## Records for this task
= = = = = = =
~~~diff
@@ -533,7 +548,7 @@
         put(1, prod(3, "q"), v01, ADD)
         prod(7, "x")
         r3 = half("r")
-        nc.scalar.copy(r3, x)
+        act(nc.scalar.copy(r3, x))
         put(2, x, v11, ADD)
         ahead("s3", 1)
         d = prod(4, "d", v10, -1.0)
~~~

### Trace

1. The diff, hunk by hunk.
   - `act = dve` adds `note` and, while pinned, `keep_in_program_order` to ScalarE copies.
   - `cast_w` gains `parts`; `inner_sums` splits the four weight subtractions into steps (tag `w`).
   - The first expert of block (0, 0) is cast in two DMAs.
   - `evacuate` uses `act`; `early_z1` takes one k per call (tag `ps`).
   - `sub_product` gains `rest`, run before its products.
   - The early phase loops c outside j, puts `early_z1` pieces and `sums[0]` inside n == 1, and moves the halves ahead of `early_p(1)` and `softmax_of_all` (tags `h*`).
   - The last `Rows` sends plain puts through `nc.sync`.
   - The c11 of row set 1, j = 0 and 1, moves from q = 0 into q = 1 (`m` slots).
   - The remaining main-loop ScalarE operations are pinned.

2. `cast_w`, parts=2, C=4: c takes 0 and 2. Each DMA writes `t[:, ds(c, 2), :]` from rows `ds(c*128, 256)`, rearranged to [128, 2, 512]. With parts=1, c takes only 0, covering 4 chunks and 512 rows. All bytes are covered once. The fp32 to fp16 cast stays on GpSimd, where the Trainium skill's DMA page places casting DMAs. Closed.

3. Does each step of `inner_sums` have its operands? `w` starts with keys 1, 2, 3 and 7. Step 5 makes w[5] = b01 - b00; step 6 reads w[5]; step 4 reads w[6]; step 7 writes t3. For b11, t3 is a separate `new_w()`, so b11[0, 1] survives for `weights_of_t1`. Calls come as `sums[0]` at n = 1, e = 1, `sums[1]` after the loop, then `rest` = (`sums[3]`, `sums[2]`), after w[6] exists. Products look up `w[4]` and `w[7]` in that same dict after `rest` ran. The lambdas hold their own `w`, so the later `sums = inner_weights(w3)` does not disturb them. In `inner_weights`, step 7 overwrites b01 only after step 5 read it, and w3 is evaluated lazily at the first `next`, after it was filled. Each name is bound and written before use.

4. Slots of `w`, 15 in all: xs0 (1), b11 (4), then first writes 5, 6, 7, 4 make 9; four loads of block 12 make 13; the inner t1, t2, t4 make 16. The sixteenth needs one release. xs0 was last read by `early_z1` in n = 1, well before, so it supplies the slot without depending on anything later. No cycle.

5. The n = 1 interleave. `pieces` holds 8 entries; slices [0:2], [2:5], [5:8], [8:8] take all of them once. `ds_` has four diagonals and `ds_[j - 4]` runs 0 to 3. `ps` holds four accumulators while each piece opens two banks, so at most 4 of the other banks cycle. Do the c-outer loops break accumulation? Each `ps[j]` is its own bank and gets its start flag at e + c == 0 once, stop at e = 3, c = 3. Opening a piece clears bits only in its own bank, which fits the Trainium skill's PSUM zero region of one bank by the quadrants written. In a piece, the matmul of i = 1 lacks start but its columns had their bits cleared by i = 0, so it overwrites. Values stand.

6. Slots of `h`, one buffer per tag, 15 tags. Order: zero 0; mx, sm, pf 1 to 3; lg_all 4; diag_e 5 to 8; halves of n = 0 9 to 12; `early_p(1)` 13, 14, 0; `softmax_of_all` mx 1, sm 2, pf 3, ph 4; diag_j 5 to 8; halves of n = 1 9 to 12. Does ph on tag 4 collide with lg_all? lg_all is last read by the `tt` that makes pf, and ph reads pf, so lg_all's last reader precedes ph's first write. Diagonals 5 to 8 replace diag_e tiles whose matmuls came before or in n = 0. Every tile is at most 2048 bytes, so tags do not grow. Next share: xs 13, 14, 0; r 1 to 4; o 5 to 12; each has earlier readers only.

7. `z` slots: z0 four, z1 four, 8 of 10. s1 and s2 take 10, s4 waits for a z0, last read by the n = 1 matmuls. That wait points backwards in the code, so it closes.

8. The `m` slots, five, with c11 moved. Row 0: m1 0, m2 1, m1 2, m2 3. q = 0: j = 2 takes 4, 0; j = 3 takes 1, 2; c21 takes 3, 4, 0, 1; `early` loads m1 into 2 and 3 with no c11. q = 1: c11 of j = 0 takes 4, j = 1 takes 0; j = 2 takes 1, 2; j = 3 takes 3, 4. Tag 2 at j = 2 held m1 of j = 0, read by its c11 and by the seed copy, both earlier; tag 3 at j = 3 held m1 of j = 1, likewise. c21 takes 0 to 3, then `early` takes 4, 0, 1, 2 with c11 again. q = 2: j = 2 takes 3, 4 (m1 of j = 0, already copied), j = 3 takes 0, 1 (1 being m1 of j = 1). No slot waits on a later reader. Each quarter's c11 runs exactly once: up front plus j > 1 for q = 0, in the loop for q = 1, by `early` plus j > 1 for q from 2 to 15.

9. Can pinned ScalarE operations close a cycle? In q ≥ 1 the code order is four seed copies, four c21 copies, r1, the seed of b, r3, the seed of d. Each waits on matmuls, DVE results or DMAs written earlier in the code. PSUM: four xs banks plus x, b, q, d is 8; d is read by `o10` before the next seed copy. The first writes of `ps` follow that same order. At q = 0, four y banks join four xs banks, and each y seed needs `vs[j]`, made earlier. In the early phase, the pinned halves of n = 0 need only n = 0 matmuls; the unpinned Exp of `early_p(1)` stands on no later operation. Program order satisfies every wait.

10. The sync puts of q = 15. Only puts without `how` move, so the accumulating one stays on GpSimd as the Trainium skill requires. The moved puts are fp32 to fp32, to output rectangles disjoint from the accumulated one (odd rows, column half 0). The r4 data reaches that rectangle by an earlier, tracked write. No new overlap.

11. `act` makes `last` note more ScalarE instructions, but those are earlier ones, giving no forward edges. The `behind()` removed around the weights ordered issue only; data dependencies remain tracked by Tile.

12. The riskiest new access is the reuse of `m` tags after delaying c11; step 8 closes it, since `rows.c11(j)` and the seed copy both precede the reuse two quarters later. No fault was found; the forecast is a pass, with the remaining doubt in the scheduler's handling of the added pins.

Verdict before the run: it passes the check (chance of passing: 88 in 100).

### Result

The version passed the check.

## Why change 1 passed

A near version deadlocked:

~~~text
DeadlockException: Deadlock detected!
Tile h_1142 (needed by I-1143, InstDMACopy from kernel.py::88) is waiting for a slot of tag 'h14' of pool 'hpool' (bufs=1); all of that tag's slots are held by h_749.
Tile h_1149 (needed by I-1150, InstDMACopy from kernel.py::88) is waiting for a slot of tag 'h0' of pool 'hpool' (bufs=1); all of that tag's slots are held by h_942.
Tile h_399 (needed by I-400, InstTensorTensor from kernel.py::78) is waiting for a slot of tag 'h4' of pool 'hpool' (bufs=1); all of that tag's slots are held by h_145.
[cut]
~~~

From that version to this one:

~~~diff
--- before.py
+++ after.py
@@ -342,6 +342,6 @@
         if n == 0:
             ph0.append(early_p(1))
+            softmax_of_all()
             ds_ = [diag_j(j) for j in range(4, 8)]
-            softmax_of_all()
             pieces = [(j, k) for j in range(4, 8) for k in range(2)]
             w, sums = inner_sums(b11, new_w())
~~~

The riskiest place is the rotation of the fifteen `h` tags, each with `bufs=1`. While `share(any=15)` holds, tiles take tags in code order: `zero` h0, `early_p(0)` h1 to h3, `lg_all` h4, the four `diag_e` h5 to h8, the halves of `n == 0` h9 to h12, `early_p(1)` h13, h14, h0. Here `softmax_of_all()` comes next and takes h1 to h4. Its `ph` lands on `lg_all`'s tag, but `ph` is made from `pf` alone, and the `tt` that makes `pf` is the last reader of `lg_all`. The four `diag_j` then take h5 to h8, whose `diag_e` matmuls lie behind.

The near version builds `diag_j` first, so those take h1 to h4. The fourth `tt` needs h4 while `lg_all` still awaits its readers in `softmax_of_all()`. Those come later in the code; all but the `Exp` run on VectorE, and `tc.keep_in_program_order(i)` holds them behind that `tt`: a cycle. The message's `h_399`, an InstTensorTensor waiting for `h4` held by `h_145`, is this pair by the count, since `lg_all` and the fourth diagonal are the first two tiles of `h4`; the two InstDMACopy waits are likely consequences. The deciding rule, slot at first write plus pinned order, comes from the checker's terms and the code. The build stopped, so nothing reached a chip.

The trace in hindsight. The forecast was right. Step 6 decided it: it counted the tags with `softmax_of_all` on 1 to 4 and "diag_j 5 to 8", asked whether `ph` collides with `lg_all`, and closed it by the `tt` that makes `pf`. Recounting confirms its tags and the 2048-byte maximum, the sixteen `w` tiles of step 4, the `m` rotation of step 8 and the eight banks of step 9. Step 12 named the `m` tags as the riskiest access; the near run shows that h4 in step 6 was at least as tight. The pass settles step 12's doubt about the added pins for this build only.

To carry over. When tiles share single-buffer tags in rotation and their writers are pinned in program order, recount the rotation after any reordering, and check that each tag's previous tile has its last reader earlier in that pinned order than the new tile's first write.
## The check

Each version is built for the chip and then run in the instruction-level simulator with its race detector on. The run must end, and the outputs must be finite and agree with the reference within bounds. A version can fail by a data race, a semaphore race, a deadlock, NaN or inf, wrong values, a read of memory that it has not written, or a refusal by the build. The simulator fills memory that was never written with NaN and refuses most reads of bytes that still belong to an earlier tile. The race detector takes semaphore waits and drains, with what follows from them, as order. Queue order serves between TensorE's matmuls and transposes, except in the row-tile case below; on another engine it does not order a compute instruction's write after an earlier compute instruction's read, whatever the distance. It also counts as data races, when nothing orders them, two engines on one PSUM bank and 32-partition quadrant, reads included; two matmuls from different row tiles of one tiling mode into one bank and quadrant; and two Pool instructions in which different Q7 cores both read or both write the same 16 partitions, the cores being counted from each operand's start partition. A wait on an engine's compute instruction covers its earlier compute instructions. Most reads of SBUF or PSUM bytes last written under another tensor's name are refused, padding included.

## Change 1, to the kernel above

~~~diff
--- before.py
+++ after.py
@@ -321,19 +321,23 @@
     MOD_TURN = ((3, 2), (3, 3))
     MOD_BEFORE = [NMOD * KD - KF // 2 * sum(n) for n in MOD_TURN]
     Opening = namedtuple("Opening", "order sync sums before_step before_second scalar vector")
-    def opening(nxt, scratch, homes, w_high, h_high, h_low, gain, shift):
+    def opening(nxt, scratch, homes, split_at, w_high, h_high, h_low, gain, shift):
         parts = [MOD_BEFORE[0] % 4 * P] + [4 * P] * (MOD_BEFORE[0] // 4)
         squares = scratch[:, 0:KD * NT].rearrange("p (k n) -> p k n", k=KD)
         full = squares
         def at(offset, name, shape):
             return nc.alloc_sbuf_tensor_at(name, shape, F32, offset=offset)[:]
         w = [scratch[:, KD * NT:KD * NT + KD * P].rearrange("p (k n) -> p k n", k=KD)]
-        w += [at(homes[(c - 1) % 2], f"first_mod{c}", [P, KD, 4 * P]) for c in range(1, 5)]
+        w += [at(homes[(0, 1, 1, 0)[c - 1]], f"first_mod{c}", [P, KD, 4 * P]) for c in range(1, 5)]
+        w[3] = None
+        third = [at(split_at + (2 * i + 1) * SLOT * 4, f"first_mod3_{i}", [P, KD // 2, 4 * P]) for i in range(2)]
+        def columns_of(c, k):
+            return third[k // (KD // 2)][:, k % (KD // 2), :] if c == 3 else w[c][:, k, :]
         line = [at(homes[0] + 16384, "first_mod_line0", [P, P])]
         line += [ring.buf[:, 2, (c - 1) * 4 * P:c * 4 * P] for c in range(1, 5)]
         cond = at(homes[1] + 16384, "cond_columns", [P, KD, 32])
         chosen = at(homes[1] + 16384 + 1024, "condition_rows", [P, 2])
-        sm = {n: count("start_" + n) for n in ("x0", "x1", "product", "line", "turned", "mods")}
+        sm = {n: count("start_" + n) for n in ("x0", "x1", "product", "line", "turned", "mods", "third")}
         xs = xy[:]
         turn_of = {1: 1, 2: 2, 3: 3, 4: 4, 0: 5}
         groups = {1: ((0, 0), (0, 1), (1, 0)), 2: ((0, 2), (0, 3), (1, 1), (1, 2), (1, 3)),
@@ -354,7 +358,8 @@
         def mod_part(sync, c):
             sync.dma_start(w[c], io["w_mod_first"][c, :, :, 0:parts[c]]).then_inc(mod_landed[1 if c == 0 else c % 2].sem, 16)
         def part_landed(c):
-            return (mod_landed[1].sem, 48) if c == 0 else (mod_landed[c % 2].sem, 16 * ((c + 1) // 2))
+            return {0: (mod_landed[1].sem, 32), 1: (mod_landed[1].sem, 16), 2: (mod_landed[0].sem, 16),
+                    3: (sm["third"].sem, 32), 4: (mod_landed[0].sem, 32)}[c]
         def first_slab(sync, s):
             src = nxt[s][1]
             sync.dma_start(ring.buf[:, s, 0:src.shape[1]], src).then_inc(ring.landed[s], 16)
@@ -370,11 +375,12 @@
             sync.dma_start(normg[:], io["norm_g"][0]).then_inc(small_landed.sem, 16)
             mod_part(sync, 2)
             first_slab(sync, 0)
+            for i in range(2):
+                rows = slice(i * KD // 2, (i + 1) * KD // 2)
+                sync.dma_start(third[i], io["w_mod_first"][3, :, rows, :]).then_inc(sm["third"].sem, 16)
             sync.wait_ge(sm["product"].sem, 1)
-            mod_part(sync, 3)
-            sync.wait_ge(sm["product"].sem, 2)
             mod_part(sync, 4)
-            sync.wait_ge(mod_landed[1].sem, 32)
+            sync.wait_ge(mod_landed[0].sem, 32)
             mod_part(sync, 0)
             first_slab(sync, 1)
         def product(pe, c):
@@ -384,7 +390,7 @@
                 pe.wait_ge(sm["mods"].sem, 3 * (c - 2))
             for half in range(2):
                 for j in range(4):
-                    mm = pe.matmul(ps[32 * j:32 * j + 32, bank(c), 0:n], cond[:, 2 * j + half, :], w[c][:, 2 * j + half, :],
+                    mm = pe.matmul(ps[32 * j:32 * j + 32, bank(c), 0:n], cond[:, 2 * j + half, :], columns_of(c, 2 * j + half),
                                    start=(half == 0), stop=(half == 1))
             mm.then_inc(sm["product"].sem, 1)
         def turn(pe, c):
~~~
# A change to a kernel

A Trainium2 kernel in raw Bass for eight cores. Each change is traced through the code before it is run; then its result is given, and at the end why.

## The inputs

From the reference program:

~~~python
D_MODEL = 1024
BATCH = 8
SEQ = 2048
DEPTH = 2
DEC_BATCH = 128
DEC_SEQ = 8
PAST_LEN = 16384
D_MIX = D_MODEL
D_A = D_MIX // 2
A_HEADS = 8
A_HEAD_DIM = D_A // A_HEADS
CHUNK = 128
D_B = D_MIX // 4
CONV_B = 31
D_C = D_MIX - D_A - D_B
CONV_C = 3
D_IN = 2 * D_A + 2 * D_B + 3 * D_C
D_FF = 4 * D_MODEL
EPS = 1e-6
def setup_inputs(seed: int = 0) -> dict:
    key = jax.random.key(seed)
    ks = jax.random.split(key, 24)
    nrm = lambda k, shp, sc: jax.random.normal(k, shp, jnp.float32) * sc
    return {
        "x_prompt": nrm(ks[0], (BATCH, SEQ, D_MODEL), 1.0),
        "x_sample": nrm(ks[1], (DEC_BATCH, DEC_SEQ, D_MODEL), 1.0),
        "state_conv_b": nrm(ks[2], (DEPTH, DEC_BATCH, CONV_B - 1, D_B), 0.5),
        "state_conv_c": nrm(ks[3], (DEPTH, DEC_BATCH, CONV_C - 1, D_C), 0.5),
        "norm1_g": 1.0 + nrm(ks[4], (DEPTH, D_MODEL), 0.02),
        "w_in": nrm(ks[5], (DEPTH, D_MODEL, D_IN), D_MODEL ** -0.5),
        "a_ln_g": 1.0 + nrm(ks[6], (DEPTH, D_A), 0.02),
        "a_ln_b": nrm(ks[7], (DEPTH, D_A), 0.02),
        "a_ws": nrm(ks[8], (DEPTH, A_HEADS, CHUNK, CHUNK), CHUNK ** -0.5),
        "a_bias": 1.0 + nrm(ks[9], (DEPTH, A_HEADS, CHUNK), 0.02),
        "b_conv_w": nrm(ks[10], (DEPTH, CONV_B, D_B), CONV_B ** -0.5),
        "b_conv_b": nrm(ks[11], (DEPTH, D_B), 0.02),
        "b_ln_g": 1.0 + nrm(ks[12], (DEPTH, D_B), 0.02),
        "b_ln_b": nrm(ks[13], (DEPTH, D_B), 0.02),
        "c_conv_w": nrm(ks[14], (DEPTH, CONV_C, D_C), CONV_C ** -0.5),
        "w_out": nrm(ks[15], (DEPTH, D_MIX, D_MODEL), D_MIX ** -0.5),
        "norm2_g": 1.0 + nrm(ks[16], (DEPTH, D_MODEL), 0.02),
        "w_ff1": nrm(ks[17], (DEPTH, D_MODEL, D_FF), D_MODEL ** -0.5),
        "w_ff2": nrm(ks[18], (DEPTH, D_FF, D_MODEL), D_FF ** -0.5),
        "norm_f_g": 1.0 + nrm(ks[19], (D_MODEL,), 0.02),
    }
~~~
= = = = = = =
## Description of the task
Which of the lines in the data hold the string "gains"? Report each of them by copying it.

## Written reply
   - `cast_w` gains `parts`; `inner_sums` splits the four weight subtractions into steps (tag `w`).
   - `sub_product` gains `rest`, run before its products.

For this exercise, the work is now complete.